> _Supplied material_:
★ ★ ★ ★ ★

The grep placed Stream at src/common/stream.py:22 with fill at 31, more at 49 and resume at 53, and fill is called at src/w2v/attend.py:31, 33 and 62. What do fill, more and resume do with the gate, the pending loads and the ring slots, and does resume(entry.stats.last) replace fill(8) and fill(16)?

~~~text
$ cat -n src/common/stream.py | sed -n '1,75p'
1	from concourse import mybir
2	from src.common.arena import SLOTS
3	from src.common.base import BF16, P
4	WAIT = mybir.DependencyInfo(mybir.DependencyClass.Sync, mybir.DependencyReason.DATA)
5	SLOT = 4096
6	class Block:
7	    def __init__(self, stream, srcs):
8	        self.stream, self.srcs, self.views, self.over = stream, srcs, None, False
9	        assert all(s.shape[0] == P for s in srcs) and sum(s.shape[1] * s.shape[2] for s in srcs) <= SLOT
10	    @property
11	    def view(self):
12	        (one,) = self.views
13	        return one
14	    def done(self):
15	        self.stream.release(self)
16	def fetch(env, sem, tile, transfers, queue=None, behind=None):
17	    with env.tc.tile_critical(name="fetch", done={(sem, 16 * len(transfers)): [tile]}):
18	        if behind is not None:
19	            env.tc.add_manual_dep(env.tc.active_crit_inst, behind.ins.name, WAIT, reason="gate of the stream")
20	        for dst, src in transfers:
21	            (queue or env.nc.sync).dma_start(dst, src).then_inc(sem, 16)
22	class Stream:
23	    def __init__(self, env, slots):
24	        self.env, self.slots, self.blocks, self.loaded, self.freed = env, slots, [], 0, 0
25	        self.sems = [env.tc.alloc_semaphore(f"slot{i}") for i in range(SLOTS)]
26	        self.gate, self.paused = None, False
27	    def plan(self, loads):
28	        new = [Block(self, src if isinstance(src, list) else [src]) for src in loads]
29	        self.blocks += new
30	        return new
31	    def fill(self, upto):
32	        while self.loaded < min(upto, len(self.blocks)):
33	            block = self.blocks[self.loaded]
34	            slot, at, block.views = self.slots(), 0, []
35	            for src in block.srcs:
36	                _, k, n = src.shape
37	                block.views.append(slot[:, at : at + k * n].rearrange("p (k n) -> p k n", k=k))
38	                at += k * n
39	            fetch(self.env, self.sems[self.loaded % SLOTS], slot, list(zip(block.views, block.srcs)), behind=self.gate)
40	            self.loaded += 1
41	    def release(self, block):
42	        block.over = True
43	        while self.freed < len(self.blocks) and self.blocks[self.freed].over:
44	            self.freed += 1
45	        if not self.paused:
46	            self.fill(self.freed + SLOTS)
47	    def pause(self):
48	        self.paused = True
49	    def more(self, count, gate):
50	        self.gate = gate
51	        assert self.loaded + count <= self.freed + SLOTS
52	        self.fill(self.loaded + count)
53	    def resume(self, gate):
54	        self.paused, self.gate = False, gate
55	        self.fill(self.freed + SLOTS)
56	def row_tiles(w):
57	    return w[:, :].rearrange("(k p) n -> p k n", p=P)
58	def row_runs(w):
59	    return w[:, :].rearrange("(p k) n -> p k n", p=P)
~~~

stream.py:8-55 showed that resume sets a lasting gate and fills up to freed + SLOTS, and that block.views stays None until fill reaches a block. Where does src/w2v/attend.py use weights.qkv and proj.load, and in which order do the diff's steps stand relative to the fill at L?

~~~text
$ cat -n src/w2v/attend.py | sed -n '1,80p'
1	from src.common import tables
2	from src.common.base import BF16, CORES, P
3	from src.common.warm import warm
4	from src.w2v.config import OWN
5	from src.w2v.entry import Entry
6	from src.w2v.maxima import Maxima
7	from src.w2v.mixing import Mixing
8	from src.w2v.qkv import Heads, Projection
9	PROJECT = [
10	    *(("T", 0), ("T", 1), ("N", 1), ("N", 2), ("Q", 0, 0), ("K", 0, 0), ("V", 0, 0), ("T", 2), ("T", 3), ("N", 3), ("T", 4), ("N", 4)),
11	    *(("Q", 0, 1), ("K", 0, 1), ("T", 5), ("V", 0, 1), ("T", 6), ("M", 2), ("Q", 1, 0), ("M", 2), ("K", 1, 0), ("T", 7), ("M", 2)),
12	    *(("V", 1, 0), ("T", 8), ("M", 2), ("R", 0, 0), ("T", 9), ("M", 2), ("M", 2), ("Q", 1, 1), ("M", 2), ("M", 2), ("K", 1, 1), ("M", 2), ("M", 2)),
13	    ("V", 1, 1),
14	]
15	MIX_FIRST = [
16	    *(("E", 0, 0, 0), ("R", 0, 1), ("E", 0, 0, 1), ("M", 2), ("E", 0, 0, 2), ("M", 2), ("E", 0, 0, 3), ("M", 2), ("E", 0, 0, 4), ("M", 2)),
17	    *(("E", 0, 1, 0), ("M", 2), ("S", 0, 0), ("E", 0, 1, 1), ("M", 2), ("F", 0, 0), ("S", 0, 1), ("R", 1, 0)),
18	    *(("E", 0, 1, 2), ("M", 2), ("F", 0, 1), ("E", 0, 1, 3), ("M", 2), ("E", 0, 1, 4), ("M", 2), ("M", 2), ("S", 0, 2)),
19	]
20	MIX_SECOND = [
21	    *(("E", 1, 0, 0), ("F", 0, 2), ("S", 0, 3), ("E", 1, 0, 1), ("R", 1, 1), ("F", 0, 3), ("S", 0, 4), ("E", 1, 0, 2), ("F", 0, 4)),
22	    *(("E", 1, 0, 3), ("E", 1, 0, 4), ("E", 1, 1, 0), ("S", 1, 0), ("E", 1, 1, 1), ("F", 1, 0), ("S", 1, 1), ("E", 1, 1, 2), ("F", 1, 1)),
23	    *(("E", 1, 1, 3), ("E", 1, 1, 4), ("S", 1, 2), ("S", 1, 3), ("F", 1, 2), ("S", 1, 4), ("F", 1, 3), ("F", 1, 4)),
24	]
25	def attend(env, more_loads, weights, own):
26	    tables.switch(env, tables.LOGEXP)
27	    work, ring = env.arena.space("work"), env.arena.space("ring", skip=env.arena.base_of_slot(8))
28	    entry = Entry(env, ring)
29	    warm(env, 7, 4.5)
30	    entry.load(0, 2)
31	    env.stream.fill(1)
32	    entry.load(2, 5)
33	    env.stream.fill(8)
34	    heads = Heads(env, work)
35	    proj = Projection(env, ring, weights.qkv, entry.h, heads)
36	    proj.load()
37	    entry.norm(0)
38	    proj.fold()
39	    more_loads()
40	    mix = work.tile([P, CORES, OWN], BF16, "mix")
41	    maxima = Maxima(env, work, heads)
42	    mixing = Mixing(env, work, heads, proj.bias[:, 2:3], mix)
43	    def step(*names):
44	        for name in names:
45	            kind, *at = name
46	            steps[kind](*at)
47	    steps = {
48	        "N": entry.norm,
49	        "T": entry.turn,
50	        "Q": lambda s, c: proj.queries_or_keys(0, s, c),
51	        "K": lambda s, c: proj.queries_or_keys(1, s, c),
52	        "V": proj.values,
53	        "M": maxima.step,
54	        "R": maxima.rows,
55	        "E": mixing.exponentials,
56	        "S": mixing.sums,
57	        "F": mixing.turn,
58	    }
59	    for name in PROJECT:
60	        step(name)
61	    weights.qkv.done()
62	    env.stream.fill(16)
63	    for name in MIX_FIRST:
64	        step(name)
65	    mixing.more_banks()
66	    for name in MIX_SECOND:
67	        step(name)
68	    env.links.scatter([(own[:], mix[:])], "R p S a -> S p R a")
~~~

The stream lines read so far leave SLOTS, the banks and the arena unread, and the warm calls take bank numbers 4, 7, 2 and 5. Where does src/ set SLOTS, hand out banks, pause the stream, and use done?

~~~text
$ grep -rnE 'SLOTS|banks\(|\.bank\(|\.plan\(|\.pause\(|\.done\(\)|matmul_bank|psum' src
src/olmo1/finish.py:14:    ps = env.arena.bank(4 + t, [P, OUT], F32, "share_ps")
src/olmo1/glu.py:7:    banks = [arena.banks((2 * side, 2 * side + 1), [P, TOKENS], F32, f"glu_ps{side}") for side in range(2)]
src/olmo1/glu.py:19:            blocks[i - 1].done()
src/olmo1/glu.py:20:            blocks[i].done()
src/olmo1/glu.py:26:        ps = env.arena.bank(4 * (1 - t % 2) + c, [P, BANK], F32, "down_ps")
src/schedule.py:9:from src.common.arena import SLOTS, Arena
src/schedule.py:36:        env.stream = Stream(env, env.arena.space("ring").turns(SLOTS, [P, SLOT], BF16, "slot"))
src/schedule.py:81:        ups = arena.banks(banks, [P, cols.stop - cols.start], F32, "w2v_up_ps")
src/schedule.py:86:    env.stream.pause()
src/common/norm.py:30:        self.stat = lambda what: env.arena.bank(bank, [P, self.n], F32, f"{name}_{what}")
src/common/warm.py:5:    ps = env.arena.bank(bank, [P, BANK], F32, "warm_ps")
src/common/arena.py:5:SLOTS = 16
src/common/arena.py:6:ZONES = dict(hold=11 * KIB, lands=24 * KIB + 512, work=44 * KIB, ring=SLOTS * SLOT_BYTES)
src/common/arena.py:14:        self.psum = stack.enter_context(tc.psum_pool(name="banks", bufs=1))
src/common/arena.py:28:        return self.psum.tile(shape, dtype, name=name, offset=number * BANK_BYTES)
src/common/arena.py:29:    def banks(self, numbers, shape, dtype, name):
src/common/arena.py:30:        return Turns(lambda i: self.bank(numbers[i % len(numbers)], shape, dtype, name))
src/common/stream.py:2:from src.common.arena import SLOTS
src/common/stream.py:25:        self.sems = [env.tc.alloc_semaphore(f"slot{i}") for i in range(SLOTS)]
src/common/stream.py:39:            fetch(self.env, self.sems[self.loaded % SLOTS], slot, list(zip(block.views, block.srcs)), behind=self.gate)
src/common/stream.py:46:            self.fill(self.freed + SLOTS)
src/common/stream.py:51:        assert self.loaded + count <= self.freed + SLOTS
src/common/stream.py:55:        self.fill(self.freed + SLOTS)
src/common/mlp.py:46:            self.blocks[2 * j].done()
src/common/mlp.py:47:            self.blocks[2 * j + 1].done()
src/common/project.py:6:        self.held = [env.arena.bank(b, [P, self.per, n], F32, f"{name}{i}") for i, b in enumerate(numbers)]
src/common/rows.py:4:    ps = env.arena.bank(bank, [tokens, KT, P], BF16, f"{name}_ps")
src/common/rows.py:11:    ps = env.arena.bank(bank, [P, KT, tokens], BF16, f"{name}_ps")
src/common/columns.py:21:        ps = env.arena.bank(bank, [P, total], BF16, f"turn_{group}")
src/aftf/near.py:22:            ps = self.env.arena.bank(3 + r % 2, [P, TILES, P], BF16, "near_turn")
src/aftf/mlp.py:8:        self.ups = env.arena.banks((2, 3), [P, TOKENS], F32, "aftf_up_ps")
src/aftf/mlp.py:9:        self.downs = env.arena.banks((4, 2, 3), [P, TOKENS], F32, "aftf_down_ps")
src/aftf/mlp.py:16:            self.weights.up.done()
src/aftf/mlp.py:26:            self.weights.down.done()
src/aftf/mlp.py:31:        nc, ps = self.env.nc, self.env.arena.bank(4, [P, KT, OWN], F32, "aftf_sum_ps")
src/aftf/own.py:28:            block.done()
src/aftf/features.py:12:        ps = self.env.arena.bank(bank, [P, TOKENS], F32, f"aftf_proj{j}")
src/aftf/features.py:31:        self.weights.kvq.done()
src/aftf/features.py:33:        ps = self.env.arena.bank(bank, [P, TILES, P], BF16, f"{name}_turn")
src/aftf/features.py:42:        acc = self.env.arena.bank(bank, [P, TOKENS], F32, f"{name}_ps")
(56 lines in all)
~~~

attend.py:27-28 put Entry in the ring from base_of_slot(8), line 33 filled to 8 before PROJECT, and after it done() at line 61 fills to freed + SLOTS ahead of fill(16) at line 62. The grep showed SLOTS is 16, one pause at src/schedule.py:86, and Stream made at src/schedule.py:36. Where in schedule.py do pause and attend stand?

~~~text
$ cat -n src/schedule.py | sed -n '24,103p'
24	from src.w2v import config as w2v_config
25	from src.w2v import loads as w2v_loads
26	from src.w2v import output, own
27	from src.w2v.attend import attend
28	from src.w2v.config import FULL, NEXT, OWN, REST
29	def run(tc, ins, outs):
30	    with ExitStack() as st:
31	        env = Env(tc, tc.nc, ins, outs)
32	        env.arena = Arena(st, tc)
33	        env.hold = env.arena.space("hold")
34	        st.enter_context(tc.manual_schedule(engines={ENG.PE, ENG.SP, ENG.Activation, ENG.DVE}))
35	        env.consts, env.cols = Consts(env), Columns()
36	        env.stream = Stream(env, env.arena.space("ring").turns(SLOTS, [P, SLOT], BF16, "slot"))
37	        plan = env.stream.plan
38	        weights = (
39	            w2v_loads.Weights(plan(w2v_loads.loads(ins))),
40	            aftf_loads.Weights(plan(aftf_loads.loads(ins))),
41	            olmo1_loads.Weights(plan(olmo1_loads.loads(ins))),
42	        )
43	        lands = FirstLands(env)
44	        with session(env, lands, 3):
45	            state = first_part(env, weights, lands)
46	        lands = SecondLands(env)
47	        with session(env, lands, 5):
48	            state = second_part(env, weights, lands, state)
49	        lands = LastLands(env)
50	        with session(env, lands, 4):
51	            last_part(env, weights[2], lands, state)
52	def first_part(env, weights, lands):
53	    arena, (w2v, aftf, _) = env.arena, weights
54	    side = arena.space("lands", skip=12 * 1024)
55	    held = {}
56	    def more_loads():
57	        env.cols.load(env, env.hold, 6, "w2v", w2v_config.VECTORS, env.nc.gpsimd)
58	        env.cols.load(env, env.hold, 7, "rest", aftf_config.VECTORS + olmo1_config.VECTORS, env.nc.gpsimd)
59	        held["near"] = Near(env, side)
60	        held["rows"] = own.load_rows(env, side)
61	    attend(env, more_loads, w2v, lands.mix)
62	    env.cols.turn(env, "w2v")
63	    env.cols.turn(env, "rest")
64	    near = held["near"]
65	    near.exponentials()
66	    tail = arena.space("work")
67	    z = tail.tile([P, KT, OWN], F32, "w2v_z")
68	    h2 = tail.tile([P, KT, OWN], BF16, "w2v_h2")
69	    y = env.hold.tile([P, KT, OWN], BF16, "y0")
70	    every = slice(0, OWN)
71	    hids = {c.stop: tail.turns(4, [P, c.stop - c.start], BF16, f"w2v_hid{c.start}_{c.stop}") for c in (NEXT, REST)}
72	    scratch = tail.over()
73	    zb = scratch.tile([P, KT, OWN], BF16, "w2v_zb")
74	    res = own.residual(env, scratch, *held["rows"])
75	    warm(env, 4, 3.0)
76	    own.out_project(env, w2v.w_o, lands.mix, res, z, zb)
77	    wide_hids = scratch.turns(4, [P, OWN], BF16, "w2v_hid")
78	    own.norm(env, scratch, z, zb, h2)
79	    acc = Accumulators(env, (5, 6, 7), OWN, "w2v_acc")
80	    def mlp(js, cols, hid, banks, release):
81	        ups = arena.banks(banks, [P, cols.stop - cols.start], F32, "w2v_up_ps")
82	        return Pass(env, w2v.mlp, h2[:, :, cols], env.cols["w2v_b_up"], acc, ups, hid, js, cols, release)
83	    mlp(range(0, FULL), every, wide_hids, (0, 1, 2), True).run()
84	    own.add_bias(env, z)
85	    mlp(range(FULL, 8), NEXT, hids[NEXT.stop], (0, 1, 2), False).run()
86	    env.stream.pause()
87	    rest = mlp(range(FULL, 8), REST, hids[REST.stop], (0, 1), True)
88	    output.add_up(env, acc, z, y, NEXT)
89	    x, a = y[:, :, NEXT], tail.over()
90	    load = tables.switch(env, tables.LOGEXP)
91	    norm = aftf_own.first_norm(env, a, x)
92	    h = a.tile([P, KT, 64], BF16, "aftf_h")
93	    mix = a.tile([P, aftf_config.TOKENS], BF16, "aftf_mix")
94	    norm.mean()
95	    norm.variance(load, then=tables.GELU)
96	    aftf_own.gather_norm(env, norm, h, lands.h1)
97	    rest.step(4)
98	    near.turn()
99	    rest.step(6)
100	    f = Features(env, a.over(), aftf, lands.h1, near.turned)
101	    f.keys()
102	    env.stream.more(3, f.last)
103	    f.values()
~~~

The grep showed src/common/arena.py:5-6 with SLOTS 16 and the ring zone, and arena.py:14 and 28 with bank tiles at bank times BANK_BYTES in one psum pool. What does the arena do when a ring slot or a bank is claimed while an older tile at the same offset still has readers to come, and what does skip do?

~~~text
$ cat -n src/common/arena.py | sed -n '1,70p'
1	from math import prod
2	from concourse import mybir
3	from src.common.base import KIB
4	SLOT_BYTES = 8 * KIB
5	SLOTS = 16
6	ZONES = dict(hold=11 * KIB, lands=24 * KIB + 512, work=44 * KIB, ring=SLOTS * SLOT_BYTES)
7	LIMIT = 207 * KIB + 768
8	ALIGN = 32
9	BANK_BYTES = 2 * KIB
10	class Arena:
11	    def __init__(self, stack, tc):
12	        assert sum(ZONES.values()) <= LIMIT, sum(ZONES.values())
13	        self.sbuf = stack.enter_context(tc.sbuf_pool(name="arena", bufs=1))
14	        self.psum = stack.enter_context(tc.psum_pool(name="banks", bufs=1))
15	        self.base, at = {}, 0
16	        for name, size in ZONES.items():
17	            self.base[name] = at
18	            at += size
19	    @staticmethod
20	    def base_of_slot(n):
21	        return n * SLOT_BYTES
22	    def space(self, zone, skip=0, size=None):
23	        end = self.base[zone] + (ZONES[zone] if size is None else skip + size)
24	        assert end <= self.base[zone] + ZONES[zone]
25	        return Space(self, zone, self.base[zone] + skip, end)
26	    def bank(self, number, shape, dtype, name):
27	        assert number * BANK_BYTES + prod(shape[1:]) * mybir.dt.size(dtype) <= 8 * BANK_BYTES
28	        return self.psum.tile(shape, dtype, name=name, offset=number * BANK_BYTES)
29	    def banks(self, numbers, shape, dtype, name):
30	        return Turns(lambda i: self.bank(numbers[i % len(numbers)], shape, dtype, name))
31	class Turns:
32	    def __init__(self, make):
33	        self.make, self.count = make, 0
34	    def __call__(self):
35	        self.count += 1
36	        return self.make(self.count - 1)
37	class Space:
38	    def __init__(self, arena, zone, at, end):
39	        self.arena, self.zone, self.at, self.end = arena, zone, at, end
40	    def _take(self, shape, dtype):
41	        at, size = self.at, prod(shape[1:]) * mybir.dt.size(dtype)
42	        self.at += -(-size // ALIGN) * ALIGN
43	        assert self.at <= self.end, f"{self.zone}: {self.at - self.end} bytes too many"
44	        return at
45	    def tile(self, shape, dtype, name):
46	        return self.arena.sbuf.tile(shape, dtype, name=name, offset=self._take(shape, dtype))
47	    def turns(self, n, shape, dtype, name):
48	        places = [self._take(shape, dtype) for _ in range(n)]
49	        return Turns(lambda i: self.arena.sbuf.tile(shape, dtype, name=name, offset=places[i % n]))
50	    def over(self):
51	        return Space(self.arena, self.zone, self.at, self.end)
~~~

★ ★ ★ ★ ★

> _Exercise details_: Copy out each line of the data that has the word "list" in it.

> _Answer below_:
28	        new = [Block(self, src if isinstance(src, list) else [src]) for src in loads]
39	            fetch(self.env, self.sems[self.loaded % SLOTS], slot, list(zip(block.views, block.srcs)), behind=self.gate)
src/common/stream.py:39:            fetch(self.env, self.sems[self.loaded % SLOTS], slot, list(zip(block.views, block.srcs)), behind=self.gate)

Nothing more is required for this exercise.